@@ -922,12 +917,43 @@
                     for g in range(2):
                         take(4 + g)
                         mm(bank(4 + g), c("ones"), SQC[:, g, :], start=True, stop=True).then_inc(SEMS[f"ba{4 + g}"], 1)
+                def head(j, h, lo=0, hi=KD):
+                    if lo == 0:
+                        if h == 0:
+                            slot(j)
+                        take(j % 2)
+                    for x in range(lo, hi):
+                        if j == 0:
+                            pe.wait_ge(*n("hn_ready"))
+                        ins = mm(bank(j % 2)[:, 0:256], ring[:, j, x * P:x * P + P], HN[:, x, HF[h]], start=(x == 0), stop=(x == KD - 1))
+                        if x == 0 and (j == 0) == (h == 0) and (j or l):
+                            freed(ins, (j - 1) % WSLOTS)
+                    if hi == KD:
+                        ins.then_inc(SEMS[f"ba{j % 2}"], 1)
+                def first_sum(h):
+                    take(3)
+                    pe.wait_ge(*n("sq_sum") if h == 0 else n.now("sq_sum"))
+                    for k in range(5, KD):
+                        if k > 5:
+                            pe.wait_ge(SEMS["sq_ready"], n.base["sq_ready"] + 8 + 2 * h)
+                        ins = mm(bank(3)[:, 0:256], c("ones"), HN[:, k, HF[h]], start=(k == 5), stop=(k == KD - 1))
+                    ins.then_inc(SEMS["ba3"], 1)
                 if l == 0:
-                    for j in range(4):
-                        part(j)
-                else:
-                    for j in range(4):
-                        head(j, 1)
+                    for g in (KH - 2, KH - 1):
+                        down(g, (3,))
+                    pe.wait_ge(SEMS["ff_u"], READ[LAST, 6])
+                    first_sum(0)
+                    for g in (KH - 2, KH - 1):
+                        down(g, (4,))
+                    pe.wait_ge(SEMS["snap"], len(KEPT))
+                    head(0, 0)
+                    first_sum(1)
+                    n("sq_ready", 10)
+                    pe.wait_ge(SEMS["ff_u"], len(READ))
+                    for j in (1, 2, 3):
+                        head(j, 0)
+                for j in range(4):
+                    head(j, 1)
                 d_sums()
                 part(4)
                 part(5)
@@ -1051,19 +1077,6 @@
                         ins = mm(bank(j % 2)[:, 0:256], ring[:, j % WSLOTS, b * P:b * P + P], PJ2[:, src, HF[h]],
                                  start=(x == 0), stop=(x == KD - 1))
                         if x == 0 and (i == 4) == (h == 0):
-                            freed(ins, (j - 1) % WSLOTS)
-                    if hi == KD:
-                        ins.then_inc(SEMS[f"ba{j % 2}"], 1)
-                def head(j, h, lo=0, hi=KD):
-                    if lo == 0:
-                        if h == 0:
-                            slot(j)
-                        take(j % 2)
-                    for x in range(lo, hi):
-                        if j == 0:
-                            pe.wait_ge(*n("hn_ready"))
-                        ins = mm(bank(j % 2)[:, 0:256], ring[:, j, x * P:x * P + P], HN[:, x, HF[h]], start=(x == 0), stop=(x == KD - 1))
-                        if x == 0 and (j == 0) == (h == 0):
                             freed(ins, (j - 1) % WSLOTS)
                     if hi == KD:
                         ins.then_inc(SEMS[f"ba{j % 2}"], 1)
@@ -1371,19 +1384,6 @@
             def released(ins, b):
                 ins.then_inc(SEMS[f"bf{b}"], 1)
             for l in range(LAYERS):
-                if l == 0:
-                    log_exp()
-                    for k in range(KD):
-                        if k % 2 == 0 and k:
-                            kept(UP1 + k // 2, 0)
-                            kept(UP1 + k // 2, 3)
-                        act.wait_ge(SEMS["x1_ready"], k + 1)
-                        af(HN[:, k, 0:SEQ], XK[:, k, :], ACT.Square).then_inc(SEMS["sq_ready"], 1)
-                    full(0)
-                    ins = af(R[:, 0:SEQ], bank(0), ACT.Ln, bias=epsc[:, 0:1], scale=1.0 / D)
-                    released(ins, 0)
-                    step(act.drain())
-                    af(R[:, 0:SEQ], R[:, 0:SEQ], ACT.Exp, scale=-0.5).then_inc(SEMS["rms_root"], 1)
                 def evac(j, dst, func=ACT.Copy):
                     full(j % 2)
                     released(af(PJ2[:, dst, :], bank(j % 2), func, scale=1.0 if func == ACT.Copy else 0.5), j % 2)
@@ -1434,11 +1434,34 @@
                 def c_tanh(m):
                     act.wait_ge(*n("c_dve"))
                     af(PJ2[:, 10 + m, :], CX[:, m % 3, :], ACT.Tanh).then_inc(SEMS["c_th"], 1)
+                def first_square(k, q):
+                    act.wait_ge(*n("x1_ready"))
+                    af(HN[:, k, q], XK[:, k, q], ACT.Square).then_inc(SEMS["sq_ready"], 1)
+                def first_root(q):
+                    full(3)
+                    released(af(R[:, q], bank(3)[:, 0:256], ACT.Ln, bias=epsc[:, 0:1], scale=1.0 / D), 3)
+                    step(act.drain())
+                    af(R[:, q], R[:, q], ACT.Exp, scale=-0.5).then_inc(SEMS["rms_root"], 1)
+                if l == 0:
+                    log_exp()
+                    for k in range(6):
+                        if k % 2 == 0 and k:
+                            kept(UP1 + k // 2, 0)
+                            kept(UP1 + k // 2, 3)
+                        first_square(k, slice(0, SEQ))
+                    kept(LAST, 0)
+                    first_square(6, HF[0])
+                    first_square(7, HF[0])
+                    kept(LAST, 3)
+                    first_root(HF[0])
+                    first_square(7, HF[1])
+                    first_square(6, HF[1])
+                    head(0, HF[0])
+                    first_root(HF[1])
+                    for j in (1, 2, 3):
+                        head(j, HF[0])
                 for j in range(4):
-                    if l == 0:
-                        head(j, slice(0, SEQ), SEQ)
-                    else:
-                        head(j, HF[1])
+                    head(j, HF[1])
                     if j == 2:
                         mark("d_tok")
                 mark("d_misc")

□ □ □

* **Exercise objective**
Look through the listing and extract every line with "func" in it.

* **Exercise response**
                 def evac(j, dst, func=ACT.Copy):
                     released(af(PJ2[:, dst, :], bank(j % 2), func, scale=1.0 if func == ACT.Copy else 0.5), j % 2)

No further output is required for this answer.